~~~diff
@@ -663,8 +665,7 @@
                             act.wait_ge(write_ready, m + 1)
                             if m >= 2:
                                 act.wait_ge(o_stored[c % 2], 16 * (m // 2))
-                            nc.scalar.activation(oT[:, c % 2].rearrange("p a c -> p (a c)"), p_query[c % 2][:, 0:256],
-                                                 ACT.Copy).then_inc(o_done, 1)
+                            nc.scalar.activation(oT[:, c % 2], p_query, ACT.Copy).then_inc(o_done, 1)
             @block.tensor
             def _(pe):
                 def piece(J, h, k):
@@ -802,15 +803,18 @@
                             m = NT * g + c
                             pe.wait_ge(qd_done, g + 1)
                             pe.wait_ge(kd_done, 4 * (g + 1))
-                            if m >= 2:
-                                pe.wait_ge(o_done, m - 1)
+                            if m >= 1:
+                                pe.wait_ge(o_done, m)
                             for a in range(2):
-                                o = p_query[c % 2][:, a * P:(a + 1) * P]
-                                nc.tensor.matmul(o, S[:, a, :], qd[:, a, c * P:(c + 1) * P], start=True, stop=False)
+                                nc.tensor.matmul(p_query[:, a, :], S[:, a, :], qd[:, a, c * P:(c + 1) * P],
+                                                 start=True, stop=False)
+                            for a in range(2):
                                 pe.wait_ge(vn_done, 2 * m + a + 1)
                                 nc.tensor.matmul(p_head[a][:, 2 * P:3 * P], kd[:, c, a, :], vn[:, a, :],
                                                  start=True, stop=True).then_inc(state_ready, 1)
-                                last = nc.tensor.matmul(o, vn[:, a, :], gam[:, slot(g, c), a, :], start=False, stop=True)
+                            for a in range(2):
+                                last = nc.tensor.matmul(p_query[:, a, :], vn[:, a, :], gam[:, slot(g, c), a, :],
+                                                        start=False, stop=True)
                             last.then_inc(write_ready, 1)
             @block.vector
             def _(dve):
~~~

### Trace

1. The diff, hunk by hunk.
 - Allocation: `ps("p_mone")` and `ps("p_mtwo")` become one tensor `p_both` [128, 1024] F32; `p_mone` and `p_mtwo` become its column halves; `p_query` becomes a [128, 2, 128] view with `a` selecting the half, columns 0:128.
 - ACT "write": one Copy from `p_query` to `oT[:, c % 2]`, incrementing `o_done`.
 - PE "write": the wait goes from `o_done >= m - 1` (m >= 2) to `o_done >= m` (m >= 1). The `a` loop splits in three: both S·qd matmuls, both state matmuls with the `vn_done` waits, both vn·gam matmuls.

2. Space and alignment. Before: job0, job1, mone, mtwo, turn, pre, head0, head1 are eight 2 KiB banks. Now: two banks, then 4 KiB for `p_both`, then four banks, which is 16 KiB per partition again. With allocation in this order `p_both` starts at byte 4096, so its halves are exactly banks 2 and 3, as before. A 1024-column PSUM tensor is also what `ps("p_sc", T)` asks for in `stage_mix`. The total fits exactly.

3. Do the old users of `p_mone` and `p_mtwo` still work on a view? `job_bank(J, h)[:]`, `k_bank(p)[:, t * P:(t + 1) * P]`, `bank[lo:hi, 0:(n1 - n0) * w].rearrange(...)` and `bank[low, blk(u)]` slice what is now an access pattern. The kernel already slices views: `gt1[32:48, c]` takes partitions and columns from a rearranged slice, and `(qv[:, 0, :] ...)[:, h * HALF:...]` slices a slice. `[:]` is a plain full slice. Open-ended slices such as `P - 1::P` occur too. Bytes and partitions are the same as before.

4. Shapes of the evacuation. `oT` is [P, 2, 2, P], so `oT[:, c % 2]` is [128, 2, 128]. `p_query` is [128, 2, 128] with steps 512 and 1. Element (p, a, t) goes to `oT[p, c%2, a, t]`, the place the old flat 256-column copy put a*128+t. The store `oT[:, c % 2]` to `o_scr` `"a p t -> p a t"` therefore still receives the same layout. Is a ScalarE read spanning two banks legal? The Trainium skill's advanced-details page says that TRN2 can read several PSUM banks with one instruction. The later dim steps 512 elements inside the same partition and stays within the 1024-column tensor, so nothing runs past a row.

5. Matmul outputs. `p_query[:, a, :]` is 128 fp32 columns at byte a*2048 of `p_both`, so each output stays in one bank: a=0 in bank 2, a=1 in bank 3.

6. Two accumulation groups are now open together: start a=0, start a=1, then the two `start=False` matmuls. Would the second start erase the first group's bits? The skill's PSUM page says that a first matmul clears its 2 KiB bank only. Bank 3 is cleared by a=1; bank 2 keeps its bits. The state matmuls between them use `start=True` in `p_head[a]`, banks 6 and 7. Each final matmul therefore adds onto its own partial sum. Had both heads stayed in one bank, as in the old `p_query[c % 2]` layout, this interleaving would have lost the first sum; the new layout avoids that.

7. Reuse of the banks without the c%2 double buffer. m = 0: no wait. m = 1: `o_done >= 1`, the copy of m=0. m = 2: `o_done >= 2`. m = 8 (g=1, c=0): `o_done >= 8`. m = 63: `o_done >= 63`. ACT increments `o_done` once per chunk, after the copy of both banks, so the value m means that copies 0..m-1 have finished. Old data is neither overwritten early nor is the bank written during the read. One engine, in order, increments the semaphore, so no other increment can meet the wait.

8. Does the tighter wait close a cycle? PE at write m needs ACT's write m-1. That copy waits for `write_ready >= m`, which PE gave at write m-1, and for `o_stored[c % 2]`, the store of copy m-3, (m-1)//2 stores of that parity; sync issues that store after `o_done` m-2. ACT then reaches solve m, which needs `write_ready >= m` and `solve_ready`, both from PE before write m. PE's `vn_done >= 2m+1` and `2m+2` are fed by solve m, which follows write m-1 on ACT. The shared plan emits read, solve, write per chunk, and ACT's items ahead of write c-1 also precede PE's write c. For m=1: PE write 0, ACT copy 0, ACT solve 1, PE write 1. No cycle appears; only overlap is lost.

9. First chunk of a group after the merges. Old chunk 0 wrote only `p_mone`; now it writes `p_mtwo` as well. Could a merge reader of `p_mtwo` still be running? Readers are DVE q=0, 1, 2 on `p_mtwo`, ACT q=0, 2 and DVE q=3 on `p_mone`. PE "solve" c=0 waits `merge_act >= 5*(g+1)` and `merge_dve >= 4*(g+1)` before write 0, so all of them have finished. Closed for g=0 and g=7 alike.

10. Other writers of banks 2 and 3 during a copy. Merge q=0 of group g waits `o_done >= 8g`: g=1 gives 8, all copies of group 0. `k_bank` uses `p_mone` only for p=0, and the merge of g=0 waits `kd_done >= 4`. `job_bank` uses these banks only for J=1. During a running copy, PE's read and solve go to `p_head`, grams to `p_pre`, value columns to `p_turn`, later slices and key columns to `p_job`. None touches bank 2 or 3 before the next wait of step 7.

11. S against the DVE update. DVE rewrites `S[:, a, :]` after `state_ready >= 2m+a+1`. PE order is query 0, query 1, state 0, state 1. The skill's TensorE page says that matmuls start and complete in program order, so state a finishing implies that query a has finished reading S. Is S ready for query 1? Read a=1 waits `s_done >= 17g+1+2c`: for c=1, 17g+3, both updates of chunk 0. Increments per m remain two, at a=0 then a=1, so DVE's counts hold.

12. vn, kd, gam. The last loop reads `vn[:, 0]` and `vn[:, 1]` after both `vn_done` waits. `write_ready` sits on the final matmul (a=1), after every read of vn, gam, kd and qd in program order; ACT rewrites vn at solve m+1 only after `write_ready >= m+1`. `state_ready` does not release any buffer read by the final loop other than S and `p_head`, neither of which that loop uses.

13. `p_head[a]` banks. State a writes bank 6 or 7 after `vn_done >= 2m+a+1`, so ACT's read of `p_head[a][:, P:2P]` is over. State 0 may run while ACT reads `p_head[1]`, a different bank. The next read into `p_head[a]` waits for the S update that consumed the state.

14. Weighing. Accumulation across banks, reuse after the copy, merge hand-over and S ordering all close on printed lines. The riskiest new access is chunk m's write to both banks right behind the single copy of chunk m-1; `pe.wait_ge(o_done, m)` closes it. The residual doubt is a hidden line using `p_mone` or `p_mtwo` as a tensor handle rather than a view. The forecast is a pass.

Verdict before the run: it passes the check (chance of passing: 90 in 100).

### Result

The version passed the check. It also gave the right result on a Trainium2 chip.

* * *

= Work to complete =
The number of lines in the data holding the string "reads" is the whole answer.

= Expected answer =
2